WHAT IS REQUIRED:
If a line of the records holds the word "name", copy it out.
BEGIN GIVEN RECORDS
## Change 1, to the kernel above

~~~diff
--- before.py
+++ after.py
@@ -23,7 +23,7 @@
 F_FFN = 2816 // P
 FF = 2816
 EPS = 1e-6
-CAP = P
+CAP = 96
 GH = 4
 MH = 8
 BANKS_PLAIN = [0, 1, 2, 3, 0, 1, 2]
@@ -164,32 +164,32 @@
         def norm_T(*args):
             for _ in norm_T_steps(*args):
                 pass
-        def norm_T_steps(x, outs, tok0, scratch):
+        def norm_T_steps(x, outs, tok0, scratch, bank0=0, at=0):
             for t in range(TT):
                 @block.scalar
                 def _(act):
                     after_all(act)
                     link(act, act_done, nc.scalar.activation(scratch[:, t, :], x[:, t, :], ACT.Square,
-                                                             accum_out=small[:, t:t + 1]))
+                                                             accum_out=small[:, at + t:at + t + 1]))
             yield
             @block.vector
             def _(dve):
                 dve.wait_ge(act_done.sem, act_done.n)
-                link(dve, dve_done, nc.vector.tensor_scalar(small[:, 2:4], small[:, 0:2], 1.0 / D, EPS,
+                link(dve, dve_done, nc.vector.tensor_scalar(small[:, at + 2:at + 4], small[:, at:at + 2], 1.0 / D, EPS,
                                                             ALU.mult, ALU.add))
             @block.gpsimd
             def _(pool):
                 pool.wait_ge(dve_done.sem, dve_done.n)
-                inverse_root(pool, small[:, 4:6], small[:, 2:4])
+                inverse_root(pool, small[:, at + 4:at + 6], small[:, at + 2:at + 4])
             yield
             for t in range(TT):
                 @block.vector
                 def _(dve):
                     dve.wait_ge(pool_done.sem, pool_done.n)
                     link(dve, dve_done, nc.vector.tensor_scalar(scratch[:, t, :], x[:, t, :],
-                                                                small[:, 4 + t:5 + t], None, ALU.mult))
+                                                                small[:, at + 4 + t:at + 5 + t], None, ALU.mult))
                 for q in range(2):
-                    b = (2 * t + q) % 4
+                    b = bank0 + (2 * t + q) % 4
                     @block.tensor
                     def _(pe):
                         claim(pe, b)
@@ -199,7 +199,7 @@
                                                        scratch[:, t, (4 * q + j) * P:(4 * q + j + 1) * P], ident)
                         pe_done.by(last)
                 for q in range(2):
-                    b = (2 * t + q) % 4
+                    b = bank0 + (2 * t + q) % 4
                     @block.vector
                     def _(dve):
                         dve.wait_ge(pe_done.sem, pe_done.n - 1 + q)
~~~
END GIVEN RECORDS
BEGIN GIVEN RECORDS
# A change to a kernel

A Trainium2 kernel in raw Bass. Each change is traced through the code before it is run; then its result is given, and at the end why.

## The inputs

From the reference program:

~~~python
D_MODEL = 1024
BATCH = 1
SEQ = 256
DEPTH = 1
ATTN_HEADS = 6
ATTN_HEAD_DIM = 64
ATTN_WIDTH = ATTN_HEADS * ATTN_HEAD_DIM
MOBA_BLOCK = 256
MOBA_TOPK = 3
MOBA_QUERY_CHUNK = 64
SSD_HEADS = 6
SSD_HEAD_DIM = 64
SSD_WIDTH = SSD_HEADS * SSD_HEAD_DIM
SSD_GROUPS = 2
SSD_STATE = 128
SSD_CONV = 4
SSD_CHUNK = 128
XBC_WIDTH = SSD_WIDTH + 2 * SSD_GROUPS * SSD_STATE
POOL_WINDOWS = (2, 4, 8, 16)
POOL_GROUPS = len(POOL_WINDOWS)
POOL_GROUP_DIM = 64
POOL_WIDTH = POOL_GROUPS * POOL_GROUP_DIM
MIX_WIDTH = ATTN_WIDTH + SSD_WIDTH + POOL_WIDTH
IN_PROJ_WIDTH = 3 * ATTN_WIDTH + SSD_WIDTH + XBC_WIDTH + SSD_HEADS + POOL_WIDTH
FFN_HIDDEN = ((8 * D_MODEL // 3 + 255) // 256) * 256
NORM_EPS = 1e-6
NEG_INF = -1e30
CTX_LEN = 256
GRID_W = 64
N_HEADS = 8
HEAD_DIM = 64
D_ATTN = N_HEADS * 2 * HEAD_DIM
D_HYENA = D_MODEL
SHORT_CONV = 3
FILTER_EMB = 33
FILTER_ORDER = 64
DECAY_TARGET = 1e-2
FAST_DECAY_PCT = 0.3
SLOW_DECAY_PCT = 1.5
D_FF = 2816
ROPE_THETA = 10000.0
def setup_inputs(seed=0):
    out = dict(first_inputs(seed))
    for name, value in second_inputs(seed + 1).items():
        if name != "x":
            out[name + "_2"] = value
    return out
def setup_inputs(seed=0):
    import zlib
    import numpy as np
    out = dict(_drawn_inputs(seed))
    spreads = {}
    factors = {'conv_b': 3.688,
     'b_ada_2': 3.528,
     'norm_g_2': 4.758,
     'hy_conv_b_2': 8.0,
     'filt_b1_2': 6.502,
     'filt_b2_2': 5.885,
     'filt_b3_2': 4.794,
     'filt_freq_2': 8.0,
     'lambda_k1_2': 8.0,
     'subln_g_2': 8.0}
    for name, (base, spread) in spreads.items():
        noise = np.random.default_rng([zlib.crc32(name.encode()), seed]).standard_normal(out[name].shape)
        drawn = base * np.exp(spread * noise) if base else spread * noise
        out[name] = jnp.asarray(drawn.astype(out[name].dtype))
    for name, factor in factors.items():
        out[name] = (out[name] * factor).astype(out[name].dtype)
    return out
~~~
END GIVEN RECORDS
WRITTEN REPLY:
    for name, value in second_inputs(seed + 1).items():
        if name != "x":
            out[name + "_2"] = value
    for name, (base, spread) in spreads.items():
        noise = np.random.default_rng([zlib.crc32(name.encode()), seed]).standard_normal(out[name].shape)
        out[name] = jnp.asarray(drawn.astype(out[name].dtype))
    for name, factor in factors.items():
        out[name] = (out[name] * factor).astype(out[name].dtype)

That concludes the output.